====== DATA SECTION ======
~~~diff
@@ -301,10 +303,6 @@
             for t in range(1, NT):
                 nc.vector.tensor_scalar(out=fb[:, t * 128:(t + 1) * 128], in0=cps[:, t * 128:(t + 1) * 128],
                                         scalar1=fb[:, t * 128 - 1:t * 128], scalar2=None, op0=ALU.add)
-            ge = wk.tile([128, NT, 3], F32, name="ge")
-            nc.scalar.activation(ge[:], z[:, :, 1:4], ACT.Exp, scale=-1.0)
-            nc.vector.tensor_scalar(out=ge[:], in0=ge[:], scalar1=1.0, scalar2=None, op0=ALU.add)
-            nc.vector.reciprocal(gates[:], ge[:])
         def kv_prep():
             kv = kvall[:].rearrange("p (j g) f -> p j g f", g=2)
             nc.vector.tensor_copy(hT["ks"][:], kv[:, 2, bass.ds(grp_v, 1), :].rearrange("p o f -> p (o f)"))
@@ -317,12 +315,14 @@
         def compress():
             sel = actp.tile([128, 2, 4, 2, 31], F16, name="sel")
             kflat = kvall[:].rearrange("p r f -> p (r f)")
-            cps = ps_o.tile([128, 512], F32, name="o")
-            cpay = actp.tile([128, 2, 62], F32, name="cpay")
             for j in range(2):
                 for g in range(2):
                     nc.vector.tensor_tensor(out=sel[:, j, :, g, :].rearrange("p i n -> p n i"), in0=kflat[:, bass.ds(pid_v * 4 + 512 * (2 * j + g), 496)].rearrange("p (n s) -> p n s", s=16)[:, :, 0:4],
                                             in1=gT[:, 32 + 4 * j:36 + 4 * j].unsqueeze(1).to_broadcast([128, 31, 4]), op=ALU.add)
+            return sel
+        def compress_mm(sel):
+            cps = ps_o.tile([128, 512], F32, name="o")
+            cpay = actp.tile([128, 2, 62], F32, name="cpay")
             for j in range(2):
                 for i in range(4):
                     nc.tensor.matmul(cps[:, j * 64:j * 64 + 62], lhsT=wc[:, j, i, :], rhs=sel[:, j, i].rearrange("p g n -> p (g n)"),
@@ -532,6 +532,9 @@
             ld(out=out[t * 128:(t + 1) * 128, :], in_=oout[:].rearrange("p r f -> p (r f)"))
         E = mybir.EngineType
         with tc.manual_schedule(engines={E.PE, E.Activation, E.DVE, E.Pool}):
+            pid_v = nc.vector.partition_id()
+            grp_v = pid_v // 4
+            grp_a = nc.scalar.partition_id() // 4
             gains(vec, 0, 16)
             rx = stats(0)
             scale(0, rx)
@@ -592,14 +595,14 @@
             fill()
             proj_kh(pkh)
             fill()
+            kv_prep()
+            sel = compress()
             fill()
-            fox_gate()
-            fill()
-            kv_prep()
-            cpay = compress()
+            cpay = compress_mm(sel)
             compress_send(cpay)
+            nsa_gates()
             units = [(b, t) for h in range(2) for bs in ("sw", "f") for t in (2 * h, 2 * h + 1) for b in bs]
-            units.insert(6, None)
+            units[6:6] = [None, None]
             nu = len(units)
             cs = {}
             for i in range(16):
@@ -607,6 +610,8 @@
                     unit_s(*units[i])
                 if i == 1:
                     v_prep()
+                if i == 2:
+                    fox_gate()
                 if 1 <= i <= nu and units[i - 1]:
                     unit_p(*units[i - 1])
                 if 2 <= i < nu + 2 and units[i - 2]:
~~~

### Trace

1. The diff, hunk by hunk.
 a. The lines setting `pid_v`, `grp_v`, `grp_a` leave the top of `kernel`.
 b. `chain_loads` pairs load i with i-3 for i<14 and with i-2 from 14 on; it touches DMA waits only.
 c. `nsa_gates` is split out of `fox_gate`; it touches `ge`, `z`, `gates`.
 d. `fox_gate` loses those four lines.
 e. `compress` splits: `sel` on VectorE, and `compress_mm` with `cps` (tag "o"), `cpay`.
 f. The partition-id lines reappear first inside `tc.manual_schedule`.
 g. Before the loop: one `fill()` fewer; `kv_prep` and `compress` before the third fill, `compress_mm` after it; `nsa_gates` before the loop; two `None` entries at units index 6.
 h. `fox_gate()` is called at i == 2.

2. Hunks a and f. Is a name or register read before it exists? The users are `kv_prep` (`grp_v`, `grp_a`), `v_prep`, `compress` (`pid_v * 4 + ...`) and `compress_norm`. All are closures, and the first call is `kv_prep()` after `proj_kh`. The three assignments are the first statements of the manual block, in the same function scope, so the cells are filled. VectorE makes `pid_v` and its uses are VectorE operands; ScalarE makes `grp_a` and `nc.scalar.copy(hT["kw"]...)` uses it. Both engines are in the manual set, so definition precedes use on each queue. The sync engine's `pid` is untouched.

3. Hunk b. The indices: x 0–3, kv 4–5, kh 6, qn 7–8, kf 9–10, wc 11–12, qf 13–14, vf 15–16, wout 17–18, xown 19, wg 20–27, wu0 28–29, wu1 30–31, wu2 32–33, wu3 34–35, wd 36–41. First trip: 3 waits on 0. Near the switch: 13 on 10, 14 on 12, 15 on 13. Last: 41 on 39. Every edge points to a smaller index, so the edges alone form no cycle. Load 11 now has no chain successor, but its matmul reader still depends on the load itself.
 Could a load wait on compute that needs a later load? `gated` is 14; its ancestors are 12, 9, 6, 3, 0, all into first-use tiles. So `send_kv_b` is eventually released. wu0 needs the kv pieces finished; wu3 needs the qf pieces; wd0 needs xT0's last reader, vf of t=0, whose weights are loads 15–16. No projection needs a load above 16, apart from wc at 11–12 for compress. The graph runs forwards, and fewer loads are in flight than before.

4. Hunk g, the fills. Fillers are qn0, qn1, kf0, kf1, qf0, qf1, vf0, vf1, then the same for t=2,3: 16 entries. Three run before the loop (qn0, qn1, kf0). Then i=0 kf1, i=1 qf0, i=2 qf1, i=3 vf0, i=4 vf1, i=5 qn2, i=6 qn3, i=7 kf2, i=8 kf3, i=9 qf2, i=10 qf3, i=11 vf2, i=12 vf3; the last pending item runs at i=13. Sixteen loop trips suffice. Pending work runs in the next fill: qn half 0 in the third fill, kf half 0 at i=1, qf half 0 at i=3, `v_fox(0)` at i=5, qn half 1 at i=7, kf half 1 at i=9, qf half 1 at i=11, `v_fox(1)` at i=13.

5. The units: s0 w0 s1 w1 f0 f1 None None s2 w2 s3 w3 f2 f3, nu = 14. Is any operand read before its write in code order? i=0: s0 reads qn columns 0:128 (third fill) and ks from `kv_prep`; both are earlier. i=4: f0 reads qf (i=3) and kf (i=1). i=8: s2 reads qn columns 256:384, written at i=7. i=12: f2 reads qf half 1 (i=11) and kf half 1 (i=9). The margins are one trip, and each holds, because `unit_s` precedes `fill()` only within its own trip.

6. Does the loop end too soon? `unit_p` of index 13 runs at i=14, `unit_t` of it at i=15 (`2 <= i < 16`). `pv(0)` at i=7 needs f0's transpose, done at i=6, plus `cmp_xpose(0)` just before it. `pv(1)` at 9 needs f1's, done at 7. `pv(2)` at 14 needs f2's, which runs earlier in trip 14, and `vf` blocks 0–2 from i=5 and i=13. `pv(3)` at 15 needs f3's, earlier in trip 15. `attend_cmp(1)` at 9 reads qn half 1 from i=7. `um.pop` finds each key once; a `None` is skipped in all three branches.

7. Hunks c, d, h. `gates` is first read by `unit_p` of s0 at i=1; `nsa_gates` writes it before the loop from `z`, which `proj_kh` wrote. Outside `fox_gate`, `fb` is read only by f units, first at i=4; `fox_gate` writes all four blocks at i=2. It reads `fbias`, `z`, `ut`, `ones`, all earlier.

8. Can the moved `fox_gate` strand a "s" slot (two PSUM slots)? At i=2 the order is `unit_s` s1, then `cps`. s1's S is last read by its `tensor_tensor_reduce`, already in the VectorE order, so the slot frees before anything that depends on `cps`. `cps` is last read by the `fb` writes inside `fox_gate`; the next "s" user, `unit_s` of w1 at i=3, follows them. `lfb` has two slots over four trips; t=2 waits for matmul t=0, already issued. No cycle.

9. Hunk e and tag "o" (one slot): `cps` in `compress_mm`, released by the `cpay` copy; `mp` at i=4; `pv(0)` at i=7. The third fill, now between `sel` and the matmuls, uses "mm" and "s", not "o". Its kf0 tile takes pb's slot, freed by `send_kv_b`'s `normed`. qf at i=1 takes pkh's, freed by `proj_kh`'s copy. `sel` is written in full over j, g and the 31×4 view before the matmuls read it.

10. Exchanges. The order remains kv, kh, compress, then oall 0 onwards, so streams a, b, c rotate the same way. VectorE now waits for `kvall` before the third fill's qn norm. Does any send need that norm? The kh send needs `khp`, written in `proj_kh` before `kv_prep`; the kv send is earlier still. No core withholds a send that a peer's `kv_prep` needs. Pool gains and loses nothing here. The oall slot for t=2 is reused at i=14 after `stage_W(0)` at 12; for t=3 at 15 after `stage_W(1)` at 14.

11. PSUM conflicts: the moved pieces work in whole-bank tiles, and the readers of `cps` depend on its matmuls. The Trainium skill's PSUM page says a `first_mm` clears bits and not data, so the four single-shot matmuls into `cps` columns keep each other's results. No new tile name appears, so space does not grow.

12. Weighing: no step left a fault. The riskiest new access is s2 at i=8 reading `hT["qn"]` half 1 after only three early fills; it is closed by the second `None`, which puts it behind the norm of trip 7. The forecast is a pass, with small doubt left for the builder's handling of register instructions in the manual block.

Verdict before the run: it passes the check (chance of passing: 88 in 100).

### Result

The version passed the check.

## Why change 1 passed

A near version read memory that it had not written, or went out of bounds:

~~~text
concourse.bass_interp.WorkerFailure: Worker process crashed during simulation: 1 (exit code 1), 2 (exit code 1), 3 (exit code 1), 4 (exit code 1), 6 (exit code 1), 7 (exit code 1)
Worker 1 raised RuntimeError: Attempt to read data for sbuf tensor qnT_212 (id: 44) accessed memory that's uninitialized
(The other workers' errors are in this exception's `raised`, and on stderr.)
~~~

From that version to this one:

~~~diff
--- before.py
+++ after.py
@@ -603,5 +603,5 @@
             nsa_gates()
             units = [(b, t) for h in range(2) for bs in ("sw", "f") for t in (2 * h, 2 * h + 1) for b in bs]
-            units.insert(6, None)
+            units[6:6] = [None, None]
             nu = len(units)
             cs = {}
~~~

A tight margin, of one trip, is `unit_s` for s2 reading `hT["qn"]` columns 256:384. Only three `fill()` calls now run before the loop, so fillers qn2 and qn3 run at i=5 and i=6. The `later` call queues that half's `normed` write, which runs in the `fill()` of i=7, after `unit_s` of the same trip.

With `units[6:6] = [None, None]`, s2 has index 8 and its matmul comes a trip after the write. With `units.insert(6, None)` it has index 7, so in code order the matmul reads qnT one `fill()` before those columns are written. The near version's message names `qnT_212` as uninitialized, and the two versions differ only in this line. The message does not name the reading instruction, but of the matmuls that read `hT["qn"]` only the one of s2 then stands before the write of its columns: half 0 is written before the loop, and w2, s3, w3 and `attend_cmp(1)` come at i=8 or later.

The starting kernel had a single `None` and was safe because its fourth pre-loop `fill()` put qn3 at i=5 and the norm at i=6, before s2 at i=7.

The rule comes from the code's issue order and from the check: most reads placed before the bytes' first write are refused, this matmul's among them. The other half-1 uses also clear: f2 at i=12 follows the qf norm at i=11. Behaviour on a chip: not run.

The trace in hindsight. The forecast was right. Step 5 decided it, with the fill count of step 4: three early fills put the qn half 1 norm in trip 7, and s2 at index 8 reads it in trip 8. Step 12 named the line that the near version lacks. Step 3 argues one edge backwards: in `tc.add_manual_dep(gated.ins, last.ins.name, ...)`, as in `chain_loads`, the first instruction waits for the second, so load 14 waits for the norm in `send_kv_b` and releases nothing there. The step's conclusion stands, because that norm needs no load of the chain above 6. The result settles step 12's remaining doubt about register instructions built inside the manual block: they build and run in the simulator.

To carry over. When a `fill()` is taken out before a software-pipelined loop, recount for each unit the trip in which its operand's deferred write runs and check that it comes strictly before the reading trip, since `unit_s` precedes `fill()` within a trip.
======
* [WHAT THE TASK REQUIRES]
When you reach the line containing "f. The partition-id" in the data above, start copying exactly, and stop after the line containing "called at i == 2.".

* [EXERCISE RESPONSE]
 f. The partition-id lines reappear first inside `tc.manual_schedule`.
 g. Before the loop: one `fill()` fewer; `kv_prep` and `compress` before the third fill, `compress_mm` after it; `nsa_gates` before the loop; two `None` entries at units index 6.
 h. `fox_gate()` is called at i == 2.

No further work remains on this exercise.